§ **What to produce**: Tally the lines in the listing below that contain the string "else", and state only the total.

======== Exercise data ========

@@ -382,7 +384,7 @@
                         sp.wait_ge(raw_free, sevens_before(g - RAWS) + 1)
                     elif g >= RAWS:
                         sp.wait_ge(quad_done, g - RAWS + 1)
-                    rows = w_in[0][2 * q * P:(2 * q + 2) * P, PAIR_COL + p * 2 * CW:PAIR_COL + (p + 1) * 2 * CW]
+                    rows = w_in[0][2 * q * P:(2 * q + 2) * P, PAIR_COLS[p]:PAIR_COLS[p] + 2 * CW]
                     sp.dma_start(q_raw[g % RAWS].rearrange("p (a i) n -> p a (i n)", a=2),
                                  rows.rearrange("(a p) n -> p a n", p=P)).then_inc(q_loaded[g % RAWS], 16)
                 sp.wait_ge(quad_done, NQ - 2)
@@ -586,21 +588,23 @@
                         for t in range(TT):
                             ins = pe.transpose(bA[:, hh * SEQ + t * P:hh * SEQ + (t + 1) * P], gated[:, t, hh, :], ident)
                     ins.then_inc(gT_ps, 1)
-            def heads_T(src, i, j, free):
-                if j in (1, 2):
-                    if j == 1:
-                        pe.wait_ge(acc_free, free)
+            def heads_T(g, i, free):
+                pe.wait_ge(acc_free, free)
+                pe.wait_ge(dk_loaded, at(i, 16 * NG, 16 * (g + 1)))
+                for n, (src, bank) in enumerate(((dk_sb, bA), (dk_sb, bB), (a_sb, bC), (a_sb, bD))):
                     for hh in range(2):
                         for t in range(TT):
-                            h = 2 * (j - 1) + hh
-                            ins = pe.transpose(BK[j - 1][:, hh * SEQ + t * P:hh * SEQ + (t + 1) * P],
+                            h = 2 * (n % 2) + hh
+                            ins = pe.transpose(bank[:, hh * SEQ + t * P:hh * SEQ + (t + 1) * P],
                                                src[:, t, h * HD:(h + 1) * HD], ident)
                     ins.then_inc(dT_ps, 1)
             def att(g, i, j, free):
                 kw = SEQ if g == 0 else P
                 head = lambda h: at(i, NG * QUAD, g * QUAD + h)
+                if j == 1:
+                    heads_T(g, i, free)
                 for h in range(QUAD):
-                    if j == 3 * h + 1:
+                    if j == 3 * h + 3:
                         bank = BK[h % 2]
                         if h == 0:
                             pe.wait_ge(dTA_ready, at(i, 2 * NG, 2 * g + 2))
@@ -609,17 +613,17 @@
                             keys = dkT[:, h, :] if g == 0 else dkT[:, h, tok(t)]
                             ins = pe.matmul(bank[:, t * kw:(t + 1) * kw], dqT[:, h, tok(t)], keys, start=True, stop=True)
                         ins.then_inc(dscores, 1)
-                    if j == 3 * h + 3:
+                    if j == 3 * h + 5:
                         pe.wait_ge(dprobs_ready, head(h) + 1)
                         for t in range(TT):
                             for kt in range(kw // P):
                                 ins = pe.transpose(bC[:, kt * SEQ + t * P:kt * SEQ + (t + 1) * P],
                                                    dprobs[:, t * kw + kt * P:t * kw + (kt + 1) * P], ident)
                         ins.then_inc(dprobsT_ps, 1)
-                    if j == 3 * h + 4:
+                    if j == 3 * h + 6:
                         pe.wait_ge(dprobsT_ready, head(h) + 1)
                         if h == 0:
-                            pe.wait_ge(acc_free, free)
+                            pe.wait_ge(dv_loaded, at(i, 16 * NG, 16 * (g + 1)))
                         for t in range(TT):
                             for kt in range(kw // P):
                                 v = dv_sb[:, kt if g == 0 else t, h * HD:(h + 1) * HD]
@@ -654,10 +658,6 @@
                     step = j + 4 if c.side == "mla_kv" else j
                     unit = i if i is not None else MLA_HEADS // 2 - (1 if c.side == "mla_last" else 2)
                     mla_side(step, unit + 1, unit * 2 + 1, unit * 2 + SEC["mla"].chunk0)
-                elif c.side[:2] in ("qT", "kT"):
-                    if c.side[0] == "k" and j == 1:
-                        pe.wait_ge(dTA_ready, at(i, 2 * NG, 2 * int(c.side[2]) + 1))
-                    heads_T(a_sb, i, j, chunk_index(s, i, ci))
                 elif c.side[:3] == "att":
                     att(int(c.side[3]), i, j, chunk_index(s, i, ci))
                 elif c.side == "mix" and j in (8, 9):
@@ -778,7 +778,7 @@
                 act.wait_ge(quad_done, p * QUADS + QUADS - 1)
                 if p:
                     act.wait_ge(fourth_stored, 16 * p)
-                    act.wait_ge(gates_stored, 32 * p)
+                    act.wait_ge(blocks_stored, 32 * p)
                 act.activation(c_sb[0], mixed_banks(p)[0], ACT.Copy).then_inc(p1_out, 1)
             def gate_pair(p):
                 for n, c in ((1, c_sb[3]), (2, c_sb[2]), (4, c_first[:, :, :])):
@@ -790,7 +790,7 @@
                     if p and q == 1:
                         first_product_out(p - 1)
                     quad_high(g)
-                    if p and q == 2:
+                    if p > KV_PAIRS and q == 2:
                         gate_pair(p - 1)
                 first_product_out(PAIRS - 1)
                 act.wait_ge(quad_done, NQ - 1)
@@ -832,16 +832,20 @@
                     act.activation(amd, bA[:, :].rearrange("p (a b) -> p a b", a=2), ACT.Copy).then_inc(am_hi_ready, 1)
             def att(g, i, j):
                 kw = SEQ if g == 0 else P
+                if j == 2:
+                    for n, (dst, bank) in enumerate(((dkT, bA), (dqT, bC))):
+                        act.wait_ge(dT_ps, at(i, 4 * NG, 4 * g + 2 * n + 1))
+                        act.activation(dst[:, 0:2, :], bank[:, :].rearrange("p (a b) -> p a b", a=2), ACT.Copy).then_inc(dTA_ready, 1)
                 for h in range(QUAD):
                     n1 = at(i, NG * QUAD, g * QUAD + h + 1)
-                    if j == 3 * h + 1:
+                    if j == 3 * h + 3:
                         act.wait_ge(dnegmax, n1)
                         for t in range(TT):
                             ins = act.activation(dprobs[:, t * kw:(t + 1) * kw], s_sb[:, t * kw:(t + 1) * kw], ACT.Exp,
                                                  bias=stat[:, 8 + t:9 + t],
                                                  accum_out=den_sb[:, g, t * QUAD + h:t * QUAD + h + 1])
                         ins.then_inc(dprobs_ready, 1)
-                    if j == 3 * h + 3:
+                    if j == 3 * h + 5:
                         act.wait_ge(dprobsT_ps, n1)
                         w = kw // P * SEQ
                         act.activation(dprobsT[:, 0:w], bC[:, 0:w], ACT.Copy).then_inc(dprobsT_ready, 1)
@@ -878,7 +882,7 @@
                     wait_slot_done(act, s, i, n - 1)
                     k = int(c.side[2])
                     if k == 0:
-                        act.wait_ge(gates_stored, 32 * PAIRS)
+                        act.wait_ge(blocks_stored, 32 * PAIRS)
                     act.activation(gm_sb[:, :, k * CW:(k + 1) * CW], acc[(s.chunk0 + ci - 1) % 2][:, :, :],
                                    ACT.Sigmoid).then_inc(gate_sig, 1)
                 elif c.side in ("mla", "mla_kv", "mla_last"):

========

§ **Solution below**: 6